## Input for this task
★ ★ ★ ★

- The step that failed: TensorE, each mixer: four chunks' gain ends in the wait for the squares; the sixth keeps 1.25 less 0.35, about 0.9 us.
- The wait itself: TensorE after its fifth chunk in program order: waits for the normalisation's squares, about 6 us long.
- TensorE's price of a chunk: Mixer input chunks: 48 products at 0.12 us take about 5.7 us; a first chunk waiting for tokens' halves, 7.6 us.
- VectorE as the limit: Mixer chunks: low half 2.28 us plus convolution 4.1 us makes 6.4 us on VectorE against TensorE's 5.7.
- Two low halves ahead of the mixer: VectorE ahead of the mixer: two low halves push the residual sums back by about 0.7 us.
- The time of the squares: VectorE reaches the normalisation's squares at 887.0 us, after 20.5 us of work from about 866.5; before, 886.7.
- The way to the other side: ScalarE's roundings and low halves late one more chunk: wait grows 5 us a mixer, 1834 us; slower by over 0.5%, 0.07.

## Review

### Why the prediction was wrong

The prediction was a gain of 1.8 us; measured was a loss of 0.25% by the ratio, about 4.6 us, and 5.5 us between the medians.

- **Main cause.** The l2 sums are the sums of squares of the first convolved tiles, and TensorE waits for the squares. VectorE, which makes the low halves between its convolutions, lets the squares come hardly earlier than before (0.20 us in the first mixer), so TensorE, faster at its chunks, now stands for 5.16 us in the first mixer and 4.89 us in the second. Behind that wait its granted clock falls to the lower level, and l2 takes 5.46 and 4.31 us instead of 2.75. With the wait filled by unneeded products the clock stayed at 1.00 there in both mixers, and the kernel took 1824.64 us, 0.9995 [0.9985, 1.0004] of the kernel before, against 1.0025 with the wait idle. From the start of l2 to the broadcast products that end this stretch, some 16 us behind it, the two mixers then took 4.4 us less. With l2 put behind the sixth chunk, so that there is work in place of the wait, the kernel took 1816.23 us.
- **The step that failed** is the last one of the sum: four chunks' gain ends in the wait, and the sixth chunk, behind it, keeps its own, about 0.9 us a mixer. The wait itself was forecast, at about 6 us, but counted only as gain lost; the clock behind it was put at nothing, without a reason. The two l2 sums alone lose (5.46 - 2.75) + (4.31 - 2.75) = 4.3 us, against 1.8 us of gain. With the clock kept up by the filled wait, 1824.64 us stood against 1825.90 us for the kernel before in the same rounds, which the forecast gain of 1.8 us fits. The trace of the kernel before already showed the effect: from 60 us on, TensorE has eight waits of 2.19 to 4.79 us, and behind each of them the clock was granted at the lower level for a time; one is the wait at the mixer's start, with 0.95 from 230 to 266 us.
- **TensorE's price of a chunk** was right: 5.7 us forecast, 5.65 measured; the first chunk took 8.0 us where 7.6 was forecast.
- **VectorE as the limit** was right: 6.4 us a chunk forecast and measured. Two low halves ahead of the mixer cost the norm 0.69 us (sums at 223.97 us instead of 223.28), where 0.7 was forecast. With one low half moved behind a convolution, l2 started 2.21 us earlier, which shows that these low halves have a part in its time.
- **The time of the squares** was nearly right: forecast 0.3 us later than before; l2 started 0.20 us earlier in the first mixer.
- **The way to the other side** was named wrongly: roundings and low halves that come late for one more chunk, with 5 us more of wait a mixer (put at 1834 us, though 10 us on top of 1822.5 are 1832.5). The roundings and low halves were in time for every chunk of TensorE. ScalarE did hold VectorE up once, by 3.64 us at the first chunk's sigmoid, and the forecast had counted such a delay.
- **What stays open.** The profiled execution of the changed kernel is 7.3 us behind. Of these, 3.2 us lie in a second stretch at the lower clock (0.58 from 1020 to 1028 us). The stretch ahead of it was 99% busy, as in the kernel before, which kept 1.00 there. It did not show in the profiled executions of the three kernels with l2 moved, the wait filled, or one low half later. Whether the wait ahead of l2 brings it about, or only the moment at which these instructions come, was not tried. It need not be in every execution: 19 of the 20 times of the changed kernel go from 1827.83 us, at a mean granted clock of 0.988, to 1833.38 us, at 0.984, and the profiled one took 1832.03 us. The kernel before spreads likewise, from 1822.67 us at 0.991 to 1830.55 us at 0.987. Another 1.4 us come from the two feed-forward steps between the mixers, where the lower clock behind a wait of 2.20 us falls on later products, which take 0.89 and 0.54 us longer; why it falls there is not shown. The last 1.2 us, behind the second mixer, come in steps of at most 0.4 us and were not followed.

★ ★ ★ ★

## Work item
Show each line in the entries that holds the string "started".

## Solution
- **VectorE as the limit** was right: 6.4 us a chunk forecast and measured. Two low halves ahead of the mixer cost the norm 0.69 us (sums at 223.97 us instead of 223.28), where 0.7 was forecast. With one low half moved behind a convolution, l2 started 2.21 us earlier, which shows that these low halves have a part in its time.
- **The time of the squares** was nearly right: forecast 0.3 us later than before; l2 started 0.20 us earlier in the first mixer.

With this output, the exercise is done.